### Task directions
The entries below contain a line with "D. deadlock or" and a line with "- Weight cuts: SP". Quote exactly those two lines and all lines between them.

------ Data records

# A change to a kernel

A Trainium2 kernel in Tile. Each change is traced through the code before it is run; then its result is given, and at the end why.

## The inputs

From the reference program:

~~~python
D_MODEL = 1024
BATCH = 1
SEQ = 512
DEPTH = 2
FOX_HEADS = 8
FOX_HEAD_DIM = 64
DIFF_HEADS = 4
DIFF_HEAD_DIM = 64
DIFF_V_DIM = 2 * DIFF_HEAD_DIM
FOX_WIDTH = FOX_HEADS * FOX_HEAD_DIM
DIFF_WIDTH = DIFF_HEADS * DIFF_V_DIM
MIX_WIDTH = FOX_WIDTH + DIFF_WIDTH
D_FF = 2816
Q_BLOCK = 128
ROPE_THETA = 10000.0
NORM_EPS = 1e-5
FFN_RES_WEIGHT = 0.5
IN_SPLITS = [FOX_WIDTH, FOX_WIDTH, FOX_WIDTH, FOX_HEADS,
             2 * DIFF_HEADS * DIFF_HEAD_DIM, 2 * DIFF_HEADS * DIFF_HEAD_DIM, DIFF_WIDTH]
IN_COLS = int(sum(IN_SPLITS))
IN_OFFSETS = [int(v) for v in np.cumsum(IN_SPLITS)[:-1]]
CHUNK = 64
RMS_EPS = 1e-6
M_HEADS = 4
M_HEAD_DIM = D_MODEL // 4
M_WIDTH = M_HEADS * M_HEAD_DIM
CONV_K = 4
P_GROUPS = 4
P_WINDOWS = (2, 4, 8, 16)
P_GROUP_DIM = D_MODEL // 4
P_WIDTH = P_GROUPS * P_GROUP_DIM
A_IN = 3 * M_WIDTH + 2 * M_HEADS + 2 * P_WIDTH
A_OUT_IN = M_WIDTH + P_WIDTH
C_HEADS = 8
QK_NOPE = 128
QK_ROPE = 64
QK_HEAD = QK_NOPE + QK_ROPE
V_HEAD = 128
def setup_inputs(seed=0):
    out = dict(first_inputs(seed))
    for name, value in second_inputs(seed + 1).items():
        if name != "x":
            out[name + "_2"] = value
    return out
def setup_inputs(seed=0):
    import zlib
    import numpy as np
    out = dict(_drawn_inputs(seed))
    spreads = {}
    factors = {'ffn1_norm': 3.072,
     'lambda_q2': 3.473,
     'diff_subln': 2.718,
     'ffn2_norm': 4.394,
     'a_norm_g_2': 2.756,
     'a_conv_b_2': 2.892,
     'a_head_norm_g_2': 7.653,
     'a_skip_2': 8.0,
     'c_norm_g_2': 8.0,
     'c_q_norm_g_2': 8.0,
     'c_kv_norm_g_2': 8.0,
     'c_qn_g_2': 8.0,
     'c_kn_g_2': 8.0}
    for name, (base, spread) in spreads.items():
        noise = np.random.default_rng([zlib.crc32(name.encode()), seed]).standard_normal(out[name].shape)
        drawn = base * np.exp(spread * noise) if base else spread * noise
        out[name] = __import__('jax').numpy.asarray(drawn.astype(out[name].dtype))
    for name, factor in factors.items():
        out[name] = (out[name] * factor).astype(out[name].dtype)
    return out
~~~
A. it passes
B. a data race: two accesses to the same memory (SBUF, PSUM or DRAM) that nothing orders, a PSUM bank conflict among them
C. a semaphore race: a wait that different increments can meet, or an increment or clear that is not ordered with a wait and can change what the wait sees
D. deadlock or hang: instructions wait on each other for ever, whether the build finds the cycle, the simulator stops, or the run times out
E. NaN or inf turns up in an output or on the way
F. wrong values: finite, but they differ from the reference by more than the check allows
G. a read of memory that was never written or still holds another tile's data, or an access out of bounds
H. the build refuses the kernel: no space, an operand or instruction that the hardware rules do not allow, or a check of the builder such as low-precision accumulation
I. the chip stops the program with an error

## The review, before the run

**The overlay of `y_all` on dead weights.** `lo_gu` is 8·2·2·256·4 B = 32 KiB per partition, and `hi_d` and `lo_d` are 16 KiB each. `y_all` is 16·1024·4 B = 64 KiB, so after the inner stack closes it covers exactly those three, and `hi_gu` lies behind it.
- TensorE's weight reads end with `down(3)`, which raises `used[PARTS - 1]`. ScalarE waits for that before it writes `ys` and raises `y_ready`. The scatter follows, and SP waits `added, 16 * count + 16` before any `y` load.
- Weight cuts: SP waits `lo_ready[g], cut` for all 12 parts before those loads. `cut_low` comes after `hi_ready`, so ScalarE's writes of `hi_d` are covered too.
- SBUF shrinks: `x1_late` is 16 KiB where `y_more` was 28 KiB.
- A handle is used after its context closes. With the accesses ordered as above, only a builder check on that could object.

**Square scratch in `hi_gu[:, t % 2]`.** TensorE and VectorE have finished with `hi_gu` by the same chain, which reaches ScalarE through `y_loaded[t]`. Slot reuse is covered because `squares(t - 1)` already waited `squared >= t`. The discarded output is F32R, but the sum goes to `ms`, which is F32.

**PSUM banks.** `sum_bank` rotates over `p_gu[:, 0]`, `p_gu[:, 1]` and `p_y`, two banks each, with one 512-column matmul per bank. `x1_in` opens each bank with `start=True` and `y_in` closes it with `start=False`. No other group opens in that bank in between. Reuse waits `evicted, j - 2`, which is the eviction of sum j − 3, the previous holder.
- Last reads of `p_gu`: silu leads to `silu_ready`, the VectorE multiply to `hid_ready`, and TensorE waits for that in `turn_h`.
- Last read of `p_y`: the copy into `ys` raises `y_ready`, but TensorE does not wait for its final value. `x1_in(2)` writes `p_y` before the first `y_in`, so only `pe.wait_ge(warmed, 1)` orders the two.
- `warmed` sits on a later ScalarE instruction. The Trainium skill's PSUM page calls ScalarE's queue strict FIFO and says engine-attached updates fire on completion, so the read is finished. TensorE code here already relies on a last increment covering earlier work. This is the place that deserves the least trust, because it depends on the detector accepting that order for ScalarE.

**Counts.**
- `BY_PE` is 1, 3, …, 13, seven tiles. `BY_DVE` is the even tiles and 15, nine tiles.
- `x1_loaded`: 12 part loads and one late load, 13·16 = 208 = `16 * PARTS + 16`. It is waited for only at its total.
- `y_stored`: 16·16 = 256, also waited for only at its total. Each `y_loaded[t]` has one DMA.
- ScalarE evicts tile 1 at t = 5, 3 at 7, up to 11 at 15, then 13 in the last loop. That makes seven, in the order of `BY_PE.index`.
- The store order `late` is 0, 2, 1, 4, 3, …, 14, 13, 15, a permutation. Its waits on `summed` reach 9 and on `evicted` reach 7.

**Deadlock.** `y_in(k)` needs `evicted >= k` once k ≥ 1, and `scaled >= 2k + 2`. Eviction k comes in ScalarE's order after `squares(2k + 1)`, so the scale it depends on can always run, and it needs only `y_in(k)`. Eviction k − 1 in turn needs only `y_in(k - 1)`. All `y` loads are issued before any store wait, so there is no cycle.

------------

### Finished exercise
D. deadlock or hang: instructions wait on each other for ever, whether the build finds the cycle, the simulator stops, or the run times out
E. NaN or inf turns up in an output or on the way
F. wrong values: finite, but they differ from the reference by more than the check allows
G. a read of memory that was never written or still holds another tile's data, or an access out of bounds
H. the build refuses the kernel: no space, an operand or instruction that the hardware rules do not allow, or a check of the builder such as low-precision accumulation
I. the chip stops the program with an error

## The review, before the run

**The overlay of `y_all` on dead weights.** `lo_gu` is 8·2·2·256·4 B = 32 KiB per partition, and `hi_d` and `lo_d` are 16 KiB each. `y_all` is 16·1024·4 B = 64 KiB, so after the inner stack closes it covers exactly those three, and `hi_gu` lies behind it.
- TensorE's weight reads end with `down(3)`, which raises `used[PARTS - 1]`. ScalarE waits for that before it writes `ys` and raises `y_ready`. The scatter follows, and SP waits `added, 16 * count + 16` before any `y` load.
- Weight cuts: SP waits `lo_ready[g], cut` for all 12 parts before those loads. `cut_low` comes after `hi_ready`, so ScalarE's writes of `hi_d` are covered too.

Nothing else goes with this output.